[Recorded data]

%%

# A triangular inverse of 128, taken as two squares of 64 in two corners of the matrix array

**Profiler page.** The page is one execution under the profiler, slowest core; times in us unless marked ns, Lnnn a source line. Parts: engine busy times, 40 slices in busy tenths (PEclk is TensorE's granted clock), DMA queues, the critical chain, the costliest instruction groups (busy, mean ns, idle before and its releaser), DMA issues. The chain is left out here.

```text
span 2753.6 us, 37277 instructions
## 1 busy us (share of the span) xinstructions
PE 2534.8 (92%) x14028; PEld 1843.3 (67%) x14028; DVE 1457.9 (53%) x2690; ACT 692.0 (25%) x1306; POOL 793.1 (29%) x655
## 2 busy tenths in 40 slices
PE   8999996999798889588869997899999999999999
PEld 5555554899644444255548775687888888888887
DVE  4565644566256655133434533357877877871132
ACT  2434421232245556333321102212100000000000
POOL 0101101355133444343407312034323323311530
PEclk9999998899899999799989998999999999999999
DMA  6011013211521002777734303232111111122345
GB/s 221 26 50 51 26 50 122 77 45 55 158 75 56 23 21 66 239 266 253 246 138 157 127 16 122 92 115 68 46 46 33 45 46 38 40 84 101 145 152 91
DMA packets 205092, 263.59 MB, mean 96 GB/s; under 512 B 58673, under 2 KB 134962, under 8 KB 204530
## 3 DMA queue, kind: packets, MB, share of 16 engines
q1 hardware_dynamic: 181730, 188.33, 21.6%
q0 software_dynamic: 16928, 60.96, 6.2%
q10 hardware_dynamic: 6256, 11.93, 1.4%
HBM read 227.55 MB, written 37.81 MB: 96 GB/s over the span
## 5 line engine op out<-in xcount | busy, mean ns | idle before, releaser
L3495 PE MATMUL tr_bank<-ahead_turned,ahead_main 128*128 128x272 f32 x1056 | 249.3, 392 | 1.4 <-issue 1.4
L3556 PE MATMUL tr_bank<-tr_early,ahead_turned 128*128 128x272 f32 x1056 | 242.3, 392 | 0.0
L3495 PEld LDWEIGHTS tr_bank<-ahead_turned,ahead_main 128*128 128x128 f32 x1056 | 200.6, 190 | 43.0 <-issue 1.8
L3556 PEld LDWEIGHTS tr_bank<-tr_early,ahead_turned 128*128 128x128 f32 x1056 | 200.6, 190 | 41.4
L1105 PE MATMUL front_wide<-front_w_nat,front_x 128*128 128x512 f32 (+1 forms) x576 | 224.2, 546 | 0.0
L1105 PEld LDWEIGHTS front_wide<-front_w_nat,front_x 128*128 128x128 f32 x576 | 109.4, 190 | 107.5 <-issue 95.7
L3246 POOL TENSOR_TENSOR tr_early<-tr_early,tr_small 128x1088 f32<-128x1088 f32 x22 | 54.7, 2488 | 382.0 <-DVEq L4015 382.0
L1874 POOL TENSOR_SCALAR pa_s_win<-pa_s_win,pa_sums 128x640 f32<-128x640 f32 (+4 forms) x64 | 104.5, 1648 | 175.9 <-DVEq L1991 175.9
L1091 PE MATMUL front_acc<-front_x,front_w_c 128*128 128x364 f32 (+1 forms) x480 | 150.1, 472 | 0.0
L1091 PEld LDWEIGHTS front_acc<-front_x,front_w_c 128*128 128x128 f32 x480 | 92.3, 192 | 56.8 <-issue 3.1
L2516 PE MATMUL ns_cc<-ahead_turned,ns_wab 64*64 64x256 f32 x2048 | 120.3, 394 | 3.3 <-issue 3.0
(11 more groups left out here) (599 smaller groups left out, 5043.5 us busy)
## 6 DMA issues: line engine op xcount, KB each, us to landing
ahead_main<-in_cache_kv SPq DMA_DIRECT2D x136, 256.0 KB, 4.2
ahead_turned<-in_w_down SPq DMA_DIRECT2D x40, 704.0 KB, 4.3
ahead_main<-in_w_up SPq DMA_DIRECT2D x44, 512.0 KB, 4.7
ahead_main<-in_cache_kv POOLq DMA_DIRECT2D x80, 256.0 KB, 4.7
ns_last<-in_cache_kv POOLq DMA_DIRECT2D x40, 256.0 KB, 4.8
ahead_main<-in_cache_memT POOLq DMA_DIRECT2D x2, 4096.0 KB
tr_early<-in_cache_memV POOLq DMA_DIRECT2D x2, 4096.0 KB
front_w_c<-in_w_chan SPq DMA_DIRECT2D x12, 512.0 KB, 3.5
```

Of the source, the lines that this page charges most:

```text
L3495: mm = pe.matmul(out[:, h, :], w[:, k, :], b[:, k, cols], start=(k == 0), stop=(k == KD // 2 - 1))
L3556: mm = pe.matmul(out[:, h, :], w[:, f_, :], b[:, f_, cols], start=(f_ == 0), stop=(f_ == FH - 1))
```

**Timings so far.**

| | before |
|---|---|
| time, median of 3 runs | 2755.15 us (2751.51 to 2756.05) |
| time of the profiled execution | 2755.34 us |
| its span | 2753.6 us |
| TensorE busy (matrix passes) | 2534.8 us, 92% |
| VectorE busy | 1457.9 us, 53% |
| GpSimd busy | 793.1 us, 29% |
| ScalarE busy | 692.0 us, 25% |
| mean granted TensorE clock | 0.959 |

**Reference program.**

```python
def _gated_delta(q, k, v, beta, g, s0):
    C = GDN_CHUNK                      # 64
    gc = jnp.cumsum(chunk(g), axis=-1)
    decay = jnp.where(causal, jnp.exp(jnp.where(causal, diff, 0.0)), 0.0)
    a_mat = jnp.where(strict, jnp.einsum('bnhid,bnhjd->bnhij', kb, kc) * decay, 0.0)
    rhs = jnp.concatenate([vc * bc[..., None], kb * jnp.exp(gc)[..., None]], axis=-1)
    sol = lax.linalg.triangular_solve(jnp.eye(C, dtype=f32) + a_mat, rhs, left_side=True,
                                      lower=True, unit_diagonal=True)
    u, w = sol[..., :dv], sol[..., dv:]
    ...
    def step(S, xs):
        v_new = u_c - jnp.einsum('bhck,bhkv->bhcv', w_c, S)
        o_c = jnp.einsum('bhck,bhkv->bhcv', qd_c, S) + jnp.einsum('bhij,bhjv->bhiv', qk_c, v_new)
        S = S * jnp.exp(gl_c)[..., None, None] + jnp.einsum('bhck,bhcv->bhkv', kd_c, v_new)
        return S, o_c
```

%%
%%

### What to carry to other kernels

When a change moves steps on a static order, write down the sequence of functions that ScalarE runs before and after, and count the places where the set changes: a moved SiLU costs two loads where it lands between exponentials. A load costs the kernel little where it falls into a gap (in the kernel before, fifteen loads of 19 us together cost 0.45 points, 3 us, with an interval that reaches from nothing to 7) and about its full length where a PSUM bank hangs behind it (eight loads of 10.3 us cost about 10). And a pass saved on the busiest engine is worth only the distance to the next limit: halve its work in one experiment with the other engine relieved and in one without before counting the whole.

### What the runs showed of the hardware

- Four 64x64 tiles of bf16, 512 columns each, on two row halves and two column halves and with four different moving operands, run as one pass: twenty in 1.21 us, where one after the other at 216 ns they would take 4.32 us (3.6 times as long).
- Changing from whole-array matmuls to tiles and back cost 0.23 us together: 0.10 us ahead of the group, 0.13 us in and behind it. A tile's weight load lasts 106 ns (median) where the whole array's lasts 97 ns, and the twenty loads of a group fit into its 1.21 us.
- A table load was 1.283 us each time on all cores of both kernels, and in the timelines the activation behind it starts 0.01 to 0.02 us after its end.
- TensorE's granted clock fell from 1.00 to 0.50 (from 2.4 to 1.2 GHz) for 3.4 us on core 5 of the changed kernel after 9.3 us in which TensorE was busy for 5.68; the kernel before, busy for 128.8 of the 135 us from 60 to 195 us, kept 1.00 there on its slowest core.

%%

Look through the lines above and collect those with the word "whole".

→ Response below
When a change moves steps on a static order, write down the sequence of functions that ScalarE runs before and after, and count the places where the set changes: a moved SiLU costs two loads where it lands between exponentials. A load costs the kernel little where it falls into a gap (in the kernel before, fifteen loads of 19 us together cost 0.45 points, 3 us, with an interval that reaches from nothing to 7) and about its full length where a PSUM bank hangs behind it (eight loads of 10.3 us cost about 10). And a pass saved on the busiest engine is worth only the distance to the next limit: halve its work in one experiment with the other engine relieved and in one without before counting the whole.
- Changing from whole-array matmuls to tiles and back cost 0.23 us together: 0.10 us ahead of the group, 0.13 us in and behind it. A tile's weight load lasts 106 ns (median) where the whole array's lasts 97 ns, and the twenty loads of a group fit into its 1.21 us.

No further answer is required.